'''

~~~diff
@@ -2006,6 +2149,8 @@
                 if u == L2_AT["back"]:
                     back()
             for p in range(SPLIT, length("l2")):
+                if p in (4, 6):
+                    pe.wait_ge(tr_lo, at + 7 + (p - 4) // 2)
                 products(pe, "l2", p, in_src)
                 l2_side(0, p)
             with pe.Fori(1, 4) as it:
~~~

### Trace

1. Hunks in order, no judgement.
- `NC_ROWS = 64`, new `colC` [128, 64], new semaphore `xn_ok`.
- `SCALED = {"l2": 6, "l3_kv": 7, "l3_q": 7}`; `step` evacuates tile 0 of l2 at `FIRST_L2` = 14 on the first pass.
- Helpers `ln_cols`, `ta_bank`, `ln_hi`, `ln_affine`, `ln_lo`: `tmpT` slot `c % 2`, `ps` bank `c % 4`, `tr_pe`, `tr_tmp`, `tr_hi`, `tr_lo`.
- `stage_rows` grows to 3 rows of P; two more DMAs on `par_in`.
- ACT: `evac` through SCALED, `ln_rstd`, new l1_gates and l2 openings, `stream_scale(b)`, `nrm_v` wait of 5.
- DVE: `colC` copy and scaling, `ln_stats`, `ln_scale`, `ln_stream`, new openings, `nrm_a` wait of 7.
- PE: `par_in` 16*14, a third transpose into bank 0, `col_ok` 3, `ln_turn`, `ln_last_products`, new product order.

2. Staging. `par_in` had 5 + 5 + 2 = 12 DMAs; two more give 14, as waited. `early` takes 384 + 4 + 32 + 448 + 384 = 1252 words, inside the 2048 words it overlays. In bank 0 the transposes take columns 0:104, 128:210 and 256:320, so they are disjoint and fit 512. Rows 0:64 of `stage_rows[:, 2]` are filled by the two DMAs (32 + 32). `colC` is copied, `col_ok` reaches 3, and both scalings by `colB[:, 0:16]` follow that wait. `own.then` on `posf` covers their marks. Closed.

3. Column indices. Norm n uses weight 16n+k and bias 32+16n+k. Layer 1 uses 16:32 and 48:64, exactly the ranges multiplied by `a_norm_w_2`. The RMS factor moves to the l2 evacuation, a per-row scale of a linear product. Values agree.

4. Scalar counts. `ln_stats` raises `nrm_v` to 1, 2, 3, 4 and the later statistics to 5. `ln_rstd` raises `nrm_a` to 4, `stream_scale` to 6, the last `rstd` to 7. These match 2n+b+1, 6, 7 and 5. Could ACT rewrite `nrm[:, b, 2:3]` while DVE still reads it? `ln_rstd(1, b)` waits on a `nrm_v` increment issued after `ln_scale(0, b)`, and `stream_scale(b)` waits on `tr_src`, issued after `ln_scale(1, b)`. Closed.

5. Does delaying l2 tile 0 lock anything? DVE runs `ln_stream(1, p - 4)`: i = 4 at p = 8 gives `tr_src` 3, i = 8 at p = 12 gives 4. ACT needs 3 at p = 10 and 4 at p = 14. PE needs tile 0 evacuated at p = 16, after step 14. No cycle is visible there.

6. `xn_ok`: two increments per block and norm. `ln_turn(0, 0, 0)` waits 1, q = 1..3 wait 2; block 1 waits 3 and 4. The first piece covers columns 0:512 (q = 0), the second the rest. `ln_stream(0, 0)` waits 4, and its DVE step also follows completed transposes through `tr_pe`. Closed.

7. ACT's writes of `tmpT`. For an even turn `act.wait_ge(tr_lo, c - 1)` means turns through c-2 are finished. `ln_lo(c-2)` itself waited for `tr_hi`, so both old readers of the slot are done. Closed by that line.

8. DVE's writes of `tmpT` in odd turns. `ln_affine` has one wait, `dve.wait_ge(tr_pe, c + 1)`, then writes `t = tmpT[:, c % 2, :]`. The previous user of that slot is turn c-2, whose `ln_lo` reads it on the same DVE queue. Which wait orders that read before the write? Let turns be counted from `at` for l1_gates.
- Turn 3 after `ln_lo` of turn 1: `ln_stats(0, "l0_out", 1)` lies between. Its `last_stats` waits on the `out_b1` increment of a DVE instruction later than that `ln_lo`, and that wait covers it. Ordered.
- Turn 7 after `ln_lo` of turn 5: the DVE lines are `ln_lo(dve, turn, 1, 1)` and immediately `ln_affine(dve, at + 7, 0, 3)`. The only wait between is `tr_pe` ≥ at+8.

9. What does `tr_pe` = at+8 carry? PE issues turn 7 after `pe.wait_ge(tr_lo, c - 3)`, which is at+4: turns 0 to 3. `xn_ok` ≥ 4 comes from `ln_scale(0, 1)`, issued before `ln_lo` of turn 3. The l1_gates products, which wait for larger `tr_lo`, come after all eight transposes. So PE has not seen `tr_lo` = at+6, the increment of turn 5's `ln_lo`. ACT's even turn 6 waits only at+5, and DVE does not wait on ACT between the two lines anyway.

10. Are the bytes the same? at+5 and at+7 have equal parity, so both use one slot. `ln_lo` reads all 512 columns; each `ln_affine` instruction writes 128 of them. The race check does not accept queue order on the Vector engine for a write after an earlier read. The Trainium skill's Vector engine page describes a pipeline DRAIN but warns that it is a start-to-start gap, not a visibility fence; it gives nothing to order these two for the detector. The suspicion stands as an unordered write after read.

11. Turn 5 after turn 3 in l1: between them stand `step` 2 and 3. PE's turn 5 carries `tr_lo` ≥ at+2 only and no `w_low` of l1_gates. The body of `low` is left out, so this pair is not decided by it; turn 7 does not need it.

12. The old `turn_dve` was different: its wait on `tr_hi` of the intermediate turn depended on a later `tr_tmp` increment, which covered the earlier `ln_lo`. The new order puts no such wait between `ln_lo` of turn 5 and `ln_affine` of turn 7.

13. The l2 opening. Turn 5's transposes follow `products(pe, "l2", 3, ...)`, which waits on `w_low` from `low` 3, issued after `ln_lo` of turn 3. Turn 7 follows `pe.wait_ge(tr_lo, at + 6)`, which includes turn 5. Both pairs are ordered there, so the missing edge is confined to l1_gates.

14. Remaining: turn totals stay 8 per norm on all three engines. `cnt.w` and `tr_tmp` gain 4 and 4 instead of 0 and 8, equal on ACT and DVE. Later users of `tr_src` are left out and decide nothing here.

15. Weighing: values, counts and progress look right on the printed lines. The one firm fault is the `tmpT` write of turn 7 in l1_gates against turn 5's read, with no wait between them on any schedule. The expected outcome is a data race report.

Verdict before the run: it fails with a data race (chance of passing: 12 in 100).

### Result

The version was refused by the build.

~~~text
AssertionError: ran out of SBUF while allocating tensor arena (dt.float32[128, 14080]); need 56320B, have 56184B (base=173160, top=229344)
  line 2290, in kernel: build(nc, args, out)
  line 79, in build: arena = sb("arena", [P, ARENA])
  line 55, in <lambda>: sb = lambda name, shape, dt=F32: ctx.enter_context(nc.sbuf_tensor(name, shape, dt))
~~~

'''

* WHAT TO WORK ON
Tally each line above that includes "tile". Reply with the total only.

* OUTPUT OF THE EXERCISE
2